**Exercise prompt**
Please copy, exactly as they appear below, the lines from the one containing "- (e) Pool waits" through the one containing "a slot semaphore.".

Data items
--------------------

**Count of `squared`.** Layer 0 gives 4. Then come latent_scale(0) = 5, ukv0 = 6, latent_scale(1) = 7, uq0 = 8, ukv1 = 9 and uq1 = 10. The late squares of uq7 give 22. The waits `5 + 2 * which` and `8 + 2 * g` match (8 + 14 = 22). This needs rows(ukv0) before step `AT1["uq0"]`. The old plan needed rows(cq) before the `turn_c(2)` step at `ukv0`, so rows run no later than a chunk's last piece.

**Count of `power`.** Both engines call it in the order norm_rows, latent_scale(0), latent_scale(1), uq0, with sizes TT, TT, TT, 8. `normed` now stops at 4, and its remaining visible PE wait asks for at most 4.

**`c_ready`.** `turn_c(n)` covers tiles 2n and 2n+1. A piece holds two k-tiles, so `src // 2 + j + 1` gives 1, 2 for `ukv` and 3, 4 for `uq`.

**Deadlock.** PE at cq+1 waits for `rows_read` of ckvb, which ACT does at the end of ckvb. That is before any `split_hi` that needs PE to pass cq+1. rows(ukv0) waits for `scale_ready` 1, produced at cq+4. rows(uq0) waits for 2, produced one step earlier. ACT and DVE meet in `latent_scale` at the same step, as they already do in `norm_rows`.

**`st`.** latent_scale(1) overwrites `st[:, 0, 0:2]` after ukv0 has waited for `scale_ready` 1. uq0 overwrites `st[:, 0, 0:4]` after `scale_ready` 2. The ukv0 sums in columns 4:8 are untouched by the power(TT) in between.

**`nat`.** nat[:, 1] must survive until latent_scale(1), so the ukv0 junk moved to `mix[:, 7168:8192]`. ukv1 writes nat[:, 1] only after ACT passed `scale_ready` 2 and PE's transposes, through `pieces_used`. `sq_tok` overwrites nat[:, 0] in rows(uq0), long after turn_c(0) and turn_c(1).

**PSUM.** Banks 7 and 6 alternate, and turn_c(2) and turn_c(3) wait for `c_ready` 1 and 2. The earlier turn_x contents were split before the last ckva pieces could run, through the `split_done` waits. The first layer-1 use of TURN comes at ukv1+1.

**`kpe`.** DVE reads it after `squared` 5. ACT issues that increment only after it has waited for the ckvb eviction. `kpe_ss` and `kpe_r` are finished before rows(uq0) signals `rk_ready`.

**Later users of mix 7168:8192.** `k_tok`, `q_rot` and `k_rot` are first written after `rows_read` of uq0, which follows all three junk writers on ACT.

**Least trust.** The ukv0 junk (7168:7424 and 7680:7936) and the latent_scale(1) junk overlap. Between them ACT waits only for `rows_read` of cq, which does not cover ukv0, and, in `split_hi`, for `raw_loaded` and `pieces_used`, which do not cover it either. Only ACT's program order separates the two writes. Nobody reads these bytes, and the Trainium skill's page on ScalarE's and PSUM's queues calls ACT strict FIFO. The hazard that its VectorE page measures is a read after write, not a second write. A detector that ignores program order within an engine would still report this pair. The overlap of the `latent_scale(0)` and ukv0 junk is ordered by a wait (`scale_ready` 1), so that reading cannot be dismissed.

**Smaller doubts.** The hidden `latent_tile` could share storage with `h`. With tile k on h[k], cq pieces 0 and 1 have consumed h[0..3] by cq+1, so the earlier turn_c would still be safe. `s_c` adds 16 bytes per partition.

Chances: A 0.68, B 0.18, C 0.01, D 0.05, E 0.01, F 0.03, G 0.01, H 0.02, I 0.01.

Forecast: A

--------------------

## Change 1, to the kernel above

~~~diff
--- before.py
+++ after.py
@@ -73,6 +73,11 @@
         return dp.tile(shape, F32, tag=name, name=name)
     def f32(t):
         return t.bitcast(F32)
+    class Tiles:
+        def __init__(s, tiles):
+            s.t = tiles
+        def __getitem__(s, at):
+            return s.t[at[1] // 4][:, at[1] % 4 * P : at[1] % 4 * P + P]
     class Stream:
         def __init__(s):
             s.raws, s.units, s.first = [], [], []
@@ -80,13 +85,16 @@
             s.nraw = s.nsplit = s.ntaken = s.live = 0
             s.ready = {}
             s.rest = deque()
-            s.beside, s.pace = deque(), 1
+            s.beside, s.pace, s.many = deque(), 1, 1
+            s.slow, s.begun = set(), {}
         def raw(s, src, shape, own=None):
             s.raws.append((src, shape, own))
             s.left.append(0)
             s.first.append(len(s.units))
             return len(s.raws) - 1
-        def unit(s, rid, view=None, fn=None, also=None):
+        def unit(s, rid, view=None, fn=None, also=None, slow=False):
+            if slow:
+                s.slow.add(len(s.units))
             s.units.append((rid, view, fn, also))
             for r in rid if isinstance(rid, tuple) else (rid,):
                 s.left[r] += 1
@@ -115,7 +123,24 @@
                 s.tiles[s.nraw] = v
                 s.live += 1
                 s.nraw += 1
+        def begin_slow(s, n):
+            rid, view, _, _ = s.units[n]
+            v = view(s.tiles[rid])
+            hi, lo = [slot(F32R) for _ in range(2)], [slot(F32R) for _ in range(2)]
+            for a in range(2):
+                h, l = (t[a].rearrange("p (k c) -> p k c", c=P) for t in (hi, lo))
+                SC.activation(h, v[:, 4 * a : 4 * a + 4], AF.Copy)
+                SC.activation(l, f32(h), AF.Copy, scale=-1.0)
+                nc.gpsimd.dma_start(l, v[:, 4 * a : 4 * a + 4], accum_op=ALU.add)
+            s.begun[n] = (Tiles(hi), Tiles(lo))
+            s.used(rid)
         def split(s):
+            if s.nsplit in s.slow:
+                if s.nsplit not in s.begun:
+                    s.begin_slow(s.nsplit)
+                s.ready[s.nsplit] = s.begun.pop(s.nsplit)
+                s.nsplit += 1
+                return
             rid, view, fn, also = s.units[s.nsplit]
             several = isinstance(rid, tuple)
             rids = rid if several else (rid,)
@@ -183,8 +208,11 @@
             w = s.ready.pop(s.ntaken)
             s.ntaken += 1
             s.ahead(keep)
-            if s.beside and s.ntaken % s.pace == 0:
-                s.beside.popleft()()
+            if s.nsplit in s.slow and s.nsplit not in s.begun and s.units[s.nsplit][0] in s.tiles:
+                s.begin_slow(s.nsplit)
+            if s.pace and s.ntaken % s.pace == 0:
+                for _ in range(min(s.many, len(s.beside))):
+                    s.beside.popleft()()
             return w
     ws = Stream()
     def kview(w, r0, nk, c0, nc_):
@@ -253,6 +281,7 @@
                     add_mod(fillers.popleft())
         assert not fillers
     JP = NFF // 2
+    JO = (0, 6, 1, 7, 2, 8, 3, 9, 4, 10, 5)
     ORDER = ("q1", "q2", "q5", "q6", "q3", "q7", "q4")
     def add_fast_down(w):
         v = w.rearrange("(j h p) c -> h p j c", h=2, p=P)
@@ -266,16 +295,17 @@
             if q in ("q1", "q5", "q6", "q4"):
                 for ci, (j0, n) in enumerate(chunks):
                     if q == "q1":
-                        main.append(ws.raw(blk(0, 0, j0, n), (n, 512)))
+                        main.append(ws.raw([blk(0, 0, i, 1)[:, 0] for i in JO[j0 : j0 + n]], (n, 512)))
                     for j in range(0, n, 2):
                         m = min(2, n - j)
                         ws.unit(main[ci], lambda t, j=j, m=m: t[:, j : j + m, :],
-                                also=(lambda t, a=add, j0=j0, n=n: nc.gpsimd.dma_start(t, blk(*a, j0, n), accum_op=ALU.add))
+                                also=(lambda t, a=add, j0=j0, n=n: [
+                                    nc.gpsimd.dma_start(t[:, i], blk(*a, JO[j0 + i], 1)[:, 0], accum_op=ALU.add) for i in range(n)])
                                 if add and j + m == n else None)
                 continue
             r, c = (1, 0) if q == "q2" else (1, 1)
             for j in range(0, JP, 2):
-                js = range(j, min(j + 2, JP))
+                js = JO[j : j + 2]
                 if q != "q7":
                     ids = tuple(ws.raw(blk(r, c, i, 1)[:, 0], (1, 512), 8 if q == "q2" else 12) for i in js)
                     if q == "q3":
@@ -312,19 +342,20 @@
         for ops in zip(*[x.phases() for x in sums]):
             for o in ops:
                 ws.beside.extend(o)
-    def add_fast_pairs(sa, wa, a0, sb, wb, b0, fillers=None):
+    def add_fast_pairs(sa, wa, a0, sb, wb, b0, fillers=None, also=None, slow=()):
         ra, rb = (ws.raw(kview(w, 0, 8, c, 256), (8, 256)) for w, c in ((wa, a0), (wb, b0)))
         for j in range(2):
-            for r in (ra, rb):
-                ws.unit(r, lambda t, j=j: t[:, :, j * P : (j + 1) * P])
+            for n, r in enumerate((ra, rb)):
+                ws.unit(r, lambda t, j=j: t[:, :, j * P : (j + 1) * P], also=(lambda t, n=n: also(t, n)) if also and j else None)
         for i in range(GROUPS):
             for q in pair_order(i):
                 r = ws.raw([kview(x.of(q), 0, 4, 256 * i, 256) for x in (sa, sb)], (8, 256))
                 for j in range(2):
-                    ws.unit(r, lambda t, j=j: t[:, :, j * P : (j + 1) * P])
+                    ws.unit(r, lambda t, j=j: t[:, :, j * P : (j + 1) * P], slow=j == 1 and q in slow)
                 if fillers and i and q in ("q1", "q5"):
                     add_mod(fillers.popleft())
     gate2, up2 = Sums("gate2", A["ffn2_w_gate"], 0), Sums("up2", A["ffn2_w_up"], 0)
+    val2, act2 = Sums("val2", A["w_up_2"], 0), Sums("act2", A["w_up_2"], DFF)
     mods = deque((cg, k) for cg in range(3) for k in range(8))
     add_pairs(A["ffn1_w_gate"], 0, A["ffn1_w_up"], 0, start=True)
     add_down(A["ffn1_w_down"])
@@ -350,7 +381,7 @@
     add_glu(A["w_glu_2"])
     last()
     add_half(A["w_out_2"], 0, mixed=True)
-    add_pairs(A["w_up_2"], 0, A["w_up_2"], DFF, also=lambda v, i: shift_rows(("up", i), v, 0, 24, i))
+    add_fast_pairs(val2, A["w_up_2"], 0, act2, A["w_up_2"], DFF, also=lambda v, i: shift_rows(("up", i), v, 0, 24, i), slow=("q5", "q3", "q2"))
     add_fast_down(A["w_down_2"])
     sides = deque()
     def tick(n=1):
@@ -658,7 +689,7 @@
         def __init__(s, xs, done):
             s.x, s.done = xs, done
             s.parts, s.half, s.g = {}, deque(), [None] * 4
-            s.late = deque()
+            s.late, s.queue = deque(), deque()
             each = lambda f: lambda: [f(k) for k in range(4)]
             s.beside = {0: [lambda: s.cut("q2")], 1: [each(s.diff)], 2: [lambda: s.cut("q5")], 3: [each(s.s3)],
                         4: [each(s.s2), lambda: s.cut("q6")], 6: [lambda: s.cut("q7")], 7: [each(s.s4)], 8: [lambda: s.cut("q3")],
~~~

--------------------

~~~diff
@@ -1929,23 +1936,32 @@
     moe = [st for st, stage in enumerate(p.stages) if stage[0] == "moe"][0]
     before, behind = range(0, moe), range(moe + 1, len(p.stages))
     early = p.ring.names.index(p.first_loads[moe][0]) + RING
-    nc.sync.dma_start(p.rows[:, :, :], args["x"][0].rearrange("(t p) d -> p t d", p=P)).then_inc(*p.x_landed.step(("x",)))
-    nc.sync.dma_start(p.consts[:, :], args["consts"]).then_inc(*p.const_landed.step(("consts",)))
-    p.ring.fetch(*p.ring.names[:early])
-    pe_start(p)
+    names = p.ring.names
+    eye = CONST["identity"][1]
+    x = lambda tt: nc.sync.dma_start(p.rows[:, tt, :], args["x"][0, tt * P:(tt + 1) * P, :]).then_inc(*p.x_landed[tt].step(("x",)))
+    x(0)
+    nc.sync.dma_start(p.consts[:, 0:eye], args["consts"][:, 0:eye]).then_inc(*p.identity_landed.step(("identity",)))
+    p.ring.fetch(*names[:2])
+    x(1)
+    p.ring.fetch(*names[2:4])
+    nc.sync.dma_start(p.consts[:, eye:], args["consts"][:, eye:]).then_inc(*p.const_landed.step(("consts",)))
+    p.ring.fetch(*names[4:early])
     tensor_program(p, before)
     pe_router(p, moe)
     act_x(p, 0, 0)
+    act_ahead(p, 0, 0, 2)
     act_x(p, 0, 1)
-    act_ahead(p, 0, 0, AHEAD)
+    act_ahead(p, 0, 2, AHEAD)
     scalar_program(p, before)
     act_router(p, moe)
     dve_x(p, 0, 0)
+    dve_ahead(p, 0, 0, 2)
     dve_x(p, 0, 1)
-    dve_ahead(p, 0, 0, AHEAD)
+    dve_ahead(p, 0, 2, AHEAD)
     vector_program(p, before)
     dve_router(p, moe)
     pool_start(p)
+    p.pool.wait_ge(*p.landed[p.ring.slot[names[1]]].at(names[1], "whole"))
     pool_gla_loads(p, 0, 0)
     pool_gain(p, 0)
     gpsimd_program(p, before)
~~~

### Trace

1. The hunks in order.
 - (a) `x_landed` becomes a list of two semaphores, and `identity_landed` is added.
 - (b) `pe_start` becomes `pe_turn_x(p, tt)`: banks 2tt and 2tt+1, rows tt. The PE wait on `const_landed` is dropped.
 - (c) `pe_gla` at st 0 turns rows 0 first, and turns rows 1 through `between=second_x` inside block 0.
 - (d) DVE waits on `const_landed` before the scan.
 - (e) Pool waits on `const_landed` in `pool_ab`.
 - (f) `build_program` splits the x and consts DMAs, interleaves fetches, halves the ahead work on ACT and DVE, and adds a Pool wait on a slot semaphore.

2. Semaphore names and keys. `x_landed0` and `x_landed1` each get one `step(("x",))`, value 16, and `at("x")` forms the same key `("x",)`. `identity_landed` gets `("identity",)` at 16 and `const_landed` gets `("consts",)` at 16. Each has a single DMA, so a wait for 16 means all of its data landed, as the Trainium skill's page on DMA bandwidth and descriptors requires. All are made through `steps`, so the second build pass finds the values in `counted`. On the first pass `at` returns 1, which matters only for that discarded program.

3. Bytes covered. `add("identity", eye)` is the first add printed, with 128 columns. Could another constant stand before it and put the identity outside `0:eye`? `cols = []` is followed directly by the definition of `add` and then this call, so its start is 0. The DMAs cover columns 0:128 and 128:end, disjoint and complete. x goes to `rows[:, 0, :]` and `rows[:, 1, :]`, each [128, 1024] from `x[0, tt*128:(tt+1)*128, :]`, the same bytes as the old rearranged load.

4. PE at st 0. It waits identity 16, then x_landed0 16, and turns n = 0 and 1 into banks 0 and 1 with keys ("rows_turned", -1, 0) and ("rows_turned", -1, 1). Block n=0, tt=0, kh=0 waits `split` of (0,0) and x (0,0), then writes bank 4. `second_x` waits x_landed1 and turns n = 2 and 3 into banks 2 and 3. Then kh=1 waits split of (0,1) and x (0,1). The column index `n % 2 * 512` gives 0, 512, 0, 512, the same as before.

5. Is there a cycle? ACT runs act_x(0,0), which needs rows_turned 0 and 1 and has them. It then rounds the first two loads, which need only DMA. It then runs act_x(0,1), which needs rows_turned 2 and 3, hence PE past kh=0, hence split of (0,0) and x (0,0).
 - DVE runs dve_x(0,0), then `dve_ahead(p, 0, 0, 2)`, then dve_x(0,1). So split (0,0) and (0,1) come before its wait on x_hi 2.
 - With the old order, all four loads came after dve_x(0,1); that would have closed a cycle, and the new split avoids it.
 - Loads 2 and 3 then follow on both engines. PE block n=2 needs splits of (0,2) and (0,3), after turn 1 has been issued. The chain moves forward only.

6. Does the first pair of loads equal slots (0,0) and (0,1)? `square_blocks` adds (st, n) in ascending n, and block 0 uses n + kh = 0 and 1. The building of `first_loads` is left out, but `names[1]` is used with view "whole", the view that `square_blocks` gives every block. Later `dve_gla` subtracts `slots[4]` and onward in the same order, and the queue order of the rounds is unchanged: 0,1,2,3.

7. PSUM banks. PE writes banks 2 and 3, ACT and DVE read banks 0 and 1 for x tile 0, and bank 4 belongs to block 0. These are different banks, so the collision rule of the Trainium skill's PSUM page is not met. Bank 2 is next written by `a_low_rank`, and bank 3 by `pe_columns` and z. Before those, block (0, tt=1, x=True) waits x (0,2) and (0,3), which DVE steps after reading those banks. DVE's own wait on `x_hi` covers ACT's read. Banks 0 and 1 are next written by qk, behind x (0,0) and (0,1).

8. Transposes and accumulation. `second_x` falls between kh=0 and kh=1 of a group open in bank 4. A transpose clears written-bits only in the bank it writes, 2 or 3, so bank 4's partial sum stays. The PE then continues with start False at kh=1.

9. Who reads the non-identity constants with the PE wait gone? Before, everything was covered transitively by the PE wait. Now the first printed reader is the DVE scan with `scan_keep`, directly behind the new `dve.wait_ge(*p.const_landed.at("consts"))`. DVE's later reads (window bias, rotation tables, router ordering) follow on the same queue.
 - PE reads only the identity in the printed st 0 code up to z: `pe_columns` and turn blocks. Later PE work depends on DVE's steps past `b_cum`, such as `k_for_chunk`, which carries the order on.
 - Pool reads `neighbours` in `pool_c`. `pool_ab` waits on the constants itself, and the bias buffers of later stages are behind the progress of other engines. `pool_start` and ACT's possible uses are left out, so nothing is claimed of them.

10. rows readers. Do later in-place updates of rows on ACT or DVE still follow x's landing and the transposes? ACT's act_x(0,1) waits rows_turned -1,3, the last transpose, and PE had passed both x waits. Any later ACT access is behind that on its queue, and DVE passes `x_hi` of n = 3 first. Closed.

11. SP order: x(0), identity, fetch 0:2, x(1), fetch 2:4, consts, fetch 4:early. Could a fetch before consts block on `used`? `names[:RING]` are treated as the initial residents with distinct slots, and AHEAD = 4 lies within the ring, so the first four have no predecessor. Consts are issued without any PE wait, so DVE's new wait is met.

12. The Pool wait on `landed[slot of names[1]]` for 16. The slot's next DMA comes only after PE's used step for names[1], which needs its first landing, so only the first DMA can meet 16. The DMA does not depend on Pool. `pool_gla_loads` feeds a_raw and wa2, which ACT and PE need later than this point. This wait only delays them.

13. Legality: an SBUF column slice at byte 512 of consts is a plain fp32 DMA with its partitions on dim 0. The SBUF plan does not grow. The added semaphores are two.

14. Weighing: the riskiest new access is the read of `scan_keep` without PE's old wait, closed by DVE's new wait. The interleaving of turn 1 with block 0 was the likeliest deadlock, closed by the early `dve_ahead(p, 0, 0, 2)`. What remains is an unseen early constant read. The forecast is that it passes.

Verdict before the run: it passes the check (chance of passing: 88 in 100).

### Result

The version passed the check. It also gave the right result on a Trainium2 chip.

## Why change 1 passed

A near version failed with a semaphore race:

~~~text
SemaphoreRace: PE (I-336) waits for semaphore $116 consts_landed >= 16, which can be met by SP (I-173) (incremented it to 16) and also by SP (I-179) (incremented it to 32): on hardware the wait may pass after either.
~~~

--------------------

**Result for this task**
 - (e) Pool waits on `const_landed` in `pool_ab`.
 - (f) `build_program` splits the x and consts DMAs, interleaves fetches, halves the ahead work on ACT and DVE, and adds a Pool wait on a slot semaphore.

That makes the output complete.